### What you should do
Produce a word-for-word copy of the data below.

### Stored data
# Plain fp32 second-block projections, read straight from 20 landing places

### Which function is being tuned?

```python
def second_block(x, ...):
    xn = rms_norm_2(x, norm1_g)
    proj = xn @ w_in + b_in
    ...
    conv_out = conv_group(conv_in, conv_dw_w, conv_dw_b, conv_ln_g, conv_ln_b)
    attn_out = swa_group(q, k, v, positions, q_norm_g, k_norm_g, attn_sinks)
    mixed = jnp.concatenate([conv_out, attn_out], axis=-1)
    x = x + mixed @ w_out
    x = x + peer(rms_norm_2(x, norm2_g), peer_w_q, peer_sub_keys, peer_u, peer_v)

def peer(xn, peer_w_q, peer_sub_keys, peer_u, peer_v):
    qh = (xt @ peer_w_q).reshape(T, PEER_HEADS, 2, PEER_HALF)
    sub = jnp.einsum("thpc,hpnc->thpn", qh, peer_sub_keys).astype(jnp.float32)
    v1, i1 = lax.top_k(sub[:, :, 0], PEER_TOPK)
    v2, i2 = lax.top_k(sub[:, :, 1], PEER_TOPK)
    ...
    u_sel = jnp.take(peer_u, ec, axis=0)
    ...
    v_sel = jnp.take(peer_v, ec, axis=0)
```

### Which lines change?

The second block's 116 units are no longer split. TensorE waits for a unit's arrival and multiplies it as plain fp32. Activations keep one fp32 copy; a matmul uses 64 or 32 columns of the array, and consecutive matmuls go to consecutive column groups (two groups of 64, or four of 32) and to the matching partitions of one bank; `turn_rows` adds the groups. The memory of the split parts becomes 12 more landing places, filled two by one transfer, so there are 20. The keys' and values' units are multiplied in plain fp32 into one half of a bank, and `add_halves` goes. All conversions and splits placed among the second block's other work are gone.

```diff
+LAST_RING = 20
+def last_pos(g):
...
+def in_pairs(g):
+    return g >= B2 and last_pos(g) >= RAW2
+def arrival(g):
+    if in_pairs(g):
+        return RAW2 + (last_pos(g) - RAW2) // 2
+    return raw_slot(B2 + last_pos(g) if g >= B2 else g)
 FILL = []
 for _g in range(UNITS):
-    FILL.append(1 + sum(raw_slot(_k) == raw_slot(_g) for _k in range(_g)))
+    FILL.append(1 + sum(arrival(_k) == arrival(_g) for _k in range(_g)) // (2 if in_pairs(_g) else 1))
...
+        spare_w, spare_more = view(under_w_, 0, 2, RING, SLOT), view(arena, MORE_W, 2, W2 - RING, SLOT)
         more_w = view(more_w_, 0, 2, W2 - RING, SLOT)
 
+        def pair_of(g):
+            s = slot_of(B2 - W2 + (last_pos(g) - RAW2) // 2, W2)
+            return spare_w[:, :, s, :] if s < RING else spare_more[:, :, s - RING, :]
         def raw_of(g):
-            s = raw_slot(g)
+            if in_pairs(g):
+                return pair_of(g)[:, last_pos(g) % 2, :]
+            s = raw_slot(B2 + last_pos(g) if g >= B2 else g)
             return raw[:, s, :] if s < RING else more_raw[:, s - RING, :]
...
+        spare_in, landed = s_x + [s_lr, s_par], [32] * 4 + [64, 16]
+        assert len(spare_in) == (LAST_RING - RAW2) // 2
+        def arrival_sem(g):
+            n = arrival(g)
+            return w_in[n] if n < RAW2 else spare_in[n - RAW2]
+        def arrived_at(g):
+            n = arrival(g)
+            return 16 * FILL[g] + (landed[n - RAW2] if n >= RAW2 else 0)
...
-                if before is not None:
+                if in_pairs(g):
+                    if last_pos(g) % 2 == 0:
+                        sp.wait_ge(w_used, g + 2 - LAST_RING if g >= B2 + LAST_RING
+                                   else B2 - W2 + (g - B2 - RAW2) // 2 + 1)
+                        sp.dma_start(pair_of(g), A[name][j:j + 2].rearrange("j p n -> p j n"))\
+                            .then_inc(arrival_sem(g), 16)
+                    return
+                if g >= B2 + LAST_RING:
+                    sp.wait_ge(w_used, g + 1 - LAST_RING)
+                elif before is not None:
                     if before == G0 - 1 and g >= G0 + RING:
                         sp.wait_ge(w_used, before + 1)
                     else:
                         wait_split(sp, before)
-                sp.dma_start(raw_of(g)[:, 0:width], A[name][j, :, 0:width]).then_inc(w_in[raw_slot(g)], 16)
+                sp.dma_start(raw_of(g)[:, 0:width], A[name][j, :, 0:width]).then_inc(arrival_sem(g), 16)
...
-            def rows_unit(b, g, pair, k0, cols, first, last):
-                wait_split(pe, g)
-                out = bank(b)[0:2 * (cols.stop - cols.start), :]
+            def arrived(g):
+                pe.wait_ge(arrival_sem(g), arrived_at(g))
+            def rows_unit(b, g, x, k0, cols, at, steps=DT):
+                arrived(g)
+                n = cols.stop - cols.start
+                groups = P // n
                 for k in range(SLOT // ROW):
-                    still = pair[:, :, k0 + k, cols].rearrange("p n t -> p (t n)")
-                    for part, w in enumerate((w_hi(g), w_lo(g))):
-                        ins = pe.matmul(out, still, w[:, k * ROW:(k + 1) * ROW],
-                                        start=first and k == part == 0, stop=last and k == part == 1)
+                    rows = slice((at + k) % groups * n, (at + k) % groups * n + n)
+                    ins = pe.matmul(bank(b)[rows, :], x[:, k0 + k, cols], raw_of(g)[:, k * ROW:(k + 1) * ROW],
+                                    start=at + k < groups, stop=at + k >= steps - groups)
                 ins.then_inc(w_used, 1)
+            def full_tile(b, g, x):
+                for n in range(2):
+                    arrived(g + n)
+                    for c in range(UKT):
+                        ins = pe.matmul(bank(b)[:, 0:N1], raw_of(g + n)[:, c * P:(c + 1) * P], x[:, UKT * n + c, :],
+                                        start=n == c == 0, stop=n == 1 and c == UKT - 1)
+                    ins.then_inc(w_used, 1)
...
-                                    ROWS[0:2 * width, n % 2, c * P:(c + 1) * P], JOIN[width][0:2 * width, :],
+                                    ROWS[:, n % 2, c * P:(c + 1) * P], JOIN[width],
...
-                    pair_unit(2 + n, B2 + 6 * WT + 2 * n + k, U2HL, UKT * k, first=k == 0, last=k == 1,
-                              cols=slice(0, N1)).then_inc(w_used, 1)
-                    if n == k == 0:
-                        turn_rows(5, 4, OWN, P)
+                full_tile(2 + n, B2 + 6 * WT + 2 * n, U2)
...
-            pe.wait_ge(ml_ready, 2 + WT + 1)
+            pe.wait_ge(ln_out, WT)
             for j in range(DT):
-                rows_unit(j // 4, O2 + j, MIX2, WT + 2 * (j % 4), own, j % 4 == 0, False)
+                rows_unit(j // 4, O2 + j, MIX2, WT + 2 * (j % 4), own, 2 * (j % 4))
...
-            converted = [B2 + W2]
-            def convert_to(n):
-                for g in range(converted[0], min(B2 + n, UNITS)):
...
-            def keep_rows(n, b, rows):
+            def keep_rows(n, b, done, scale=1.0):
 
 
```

### Task response
# Plain fp32 second-block projections, read straight from 20 landing places

### Which function is being tuned?

```python
def second_block(x, ...):
    xn = rms_norm_2(x, norm1_g)
    proj = xn @ w_in + b_in
    ...
    conv_out = conv_group(conv_in, conv_dw_w, conv_dw_b, conv_ln_g, conv_ln_b)
    attn_out = swa_group(q, k, v, positions, q_norm_g, k_norm_g, attn_sinks)
    mixed = jnp.concatenate([conv_out, attn_out], axis=-1)
    x = x + mixed @ w_out
    x = x + peer(rms_norm_2(x, norm2_g), peer_w_q, peer_sub_keys, peer_u, peer_v)

def peer(xn, peer_w_q, peer_sub_keys, peer_u, peer_v):
    qh = (xt @ peer_w_q).reshape(T, PEER_HEADS, 2, PEER_HALF)
    sub = jnp.einsum("thpc,hpnc->thpn", qh, peer_sub_keys).astype(jnp.float32)
    v1, i1 = lax.top_k(sub[:, :, 0], PEER_TOPK)
    v2, i2 = lax.top_k(sub[:, :, 1], PEER_TOPK)
    ...
    u_sel = jnp.take(peer_u, ec, axis=0)
    ...
    v_sel = jnp.take(peer_v, ec, axis=0)
```

### Which lines change?

The second block's 116 units are no longer split. TensorE waits for a unit's arrival and multiplies it as plain fp32. Activations keep one fp32 copy; a matmul uses 64 or 32 columns of the array, and consecutive matmuls go to consecutive column groups (two groups of 64, or four of 32) and to the matching partitions of one bank; `turn_rows` adds the groups. The memory of the split parts becomes 12 more landing places, filled two by one transfer, so there are 20. The keys' and values' units are multiplied in plain fp32 into one half of a bank, and `add_halves` goes. All conversions and splits placed among the second block's other work are gone.

```diff
+LAST_RING = 20
+def last_pos(g):
...
+def in_pairs(g):
+    return g >= B2 and last_pos(g) >= RAW2
+def arrival(g):
+    if in_pairs(g):
+        return RAW2 + (last_pos(g) - RAW2) // 2
+    return raw_slot(B2 + last_pos(g) if g >= B2 else g)
 FILL = []
 for _g in range(UNITS):
-    FILL.append(1 + sum(raw_slot(_k) == raw_slot(_g) for _k in range(_g)))
+    FILL.append(1 + sum(arrival(_k) == arrival(_g) for _k in range(_g)) // (2 if in_pairs(_g) else 1))
...
+        spare_w, spare_more = view(under_w_, 0, 2, RING, SLOT), view(arena, MORE_W, 2, W2 - RING, SLOT)
         more_w = view(more_w_, 0, 2, W2 - RING, SLOT)
 
+        def pair_of(g):
+            s = slot_of(B2 - W2 + (last_pos(g) - RAW2) // 2, W2)
+            return spare_w[:, :, s, :] if s < RING else spare_more[:, :, s - RING, :]
         def raw_of(g):
-            s = raw_slot(g)
+            if in_pairs(g):
+                return pair_of(g)[:, last_pos(g) % 2, :]
+            s = raw_slot(B2 + last_pos(g) if g >= B2 else g)
             return raw[:, s, :] if s < RING else more_raw[:, s - RING, :]
...
+        spare_in, landed = s_x + [s_lr, s_par], [32] * 4 + [64, 16]
+        assert len(spare_in) == (LAST_RING - RAW2) // 2
+        def arrival_sem(g):
+            n = arrival(g)
+            return w_in[n] if n < RAW2 else spare_in[n - RAW2]
+        def arrived_at(g):
+            n = arrival(g)
+            return 16 * FILL[g] + (landed[n - RAW2] if n >= RAW2 else 0)
...
-                if before is not None:
+                if in_pairs(g):
+                    if last_pos(g) % 2 == 0:
+                        sp.wait_ge(w_used, g + 2 - LAST_RING if g >= B2 + LAST_RING
+                                   else B2 - W2 + (g - B2 - RAW2) // 2 + 1)
+                        sp.dma_start(pair_of(g), A[name][j:j + 2].rearrange("j p n -> p j n"))\
+                            .then_inc(arrival_sem(g), 16)
+                    return
+                if g >= B2 + LAST_RING:
+                    sp.wait_ge(w_used, g + 1 - LAST_RING)
+                elif before is not None:
                     if before == G0 - 1 and g >= G0 + RING:
                         sp.wait_ge(w_used, before + 1)
                     else:
                         wait_split(sp, before)
-                sp.dma_start(raw_of(g)[:, 0:width], A[name][j, :, 0:width]).then_inc(w_in[raw_slot(g)], 16)
+                sp.dma_start(raw_of(g)[:, 0:width], A[name][j, :, 0:width]).then_inc(arrival_sem(g), 16)
...
-            def rows_unit(b, g, pair, k0, cols, first, last):
-                wait_split(pe, g)
-                out = bank(b)[0:2 * (cols.stop - cols.start), :]
+            def arrived(g):
+                pe.wait_ge(arrival_sem(g), arrived_at(g))
+            def rows_unit(b, g, x, k0, cols, at, steps=DT):
+                arrived(g)
+                n = cols.stop - cols.start
+                groups = P // n
                 for k in range(SLOT // ROW):
-                    still = pair[:, :, k0 + k, cols].rearrange("p n t -> p (t n)")
-                    for part, w in enumerate((w_hi(g), w_lo(g))):
-                        ins = pe.matmul(out, still, w[:, k * ROW:(k + 1) * ROW],
-                                        start=first and k == part == 0, stop=last and k == part == 1)
+                    rows = slice((at + k) % groups * n, (at + k) % groups * n + n)
+                    ins = pe.matmul(bank(b)[rows, :], x[:, k0 + k, cols], raw_of(g)[:, k * ROW:(k + 1) * ROW],
+                                    start=at + k < groups, stop=at + k >= steps - groups)
                 ins.then_inc(w_used, 1)
+            def full_tile(b, g, x):
+                for n in range(2):
+                    arrived(g + n)
+                    for c in range(UKT):
+                        ins = pe.matmul(bank(b)[:, 0:N1], raw_of(g + n)[:, c * P:(c + 1) * P], x[:, UKT * n + c, :],
+                                        start=n == c == 0, stop=n == 1 and c == UKT - 1)
+                    ins.then_inc(w_used, 1)
...
-                                    ROWS[0:2 * width, n % 2, c * P:(c + 1) * P], JOIN[width][0:2 * width, :],
+                                    ROWS[:, n % 2, c * P:(c + 1) * P], JOIN[width],
...
-                    pair_unit(2 + n, B2 + 6 * WT + 2 * n + k, U2HL, UKT * k, first=k == 0, last=k == 1,
-                              cols=slice(0, N1)).then_inc(w_used, 1)
-                    if n == k == 0:
-                        turn_rows(5, 4, OWN, P)
+                full_tile(2 + n, B2 + 6 * WT + 2 * n, U2)
...
-            pe.wait_ge(ml_ready, 2 + WT + 1)
+            pe.wait_ge(ln_out, WT)
             for j in range(DT):
-                rows_unit(j // 4, O2 + j, MIX2, WT + 2 * (j % 4), own, j % 4 == 0, False)
+                rows_unit(j // 4, O2 + j, MIX2, WT + 2 * (j % 4), own, 2 * (j % 4))
...
-            converted = [B2 + W2]
-            def convert_to(n):
-                for g in range(converted[0], min(B2 + n, UNITS)):
...
-            def keep_rows(n, b, rows):
+            def keep_rows(n, b, done, scale=1.0):
 
 
```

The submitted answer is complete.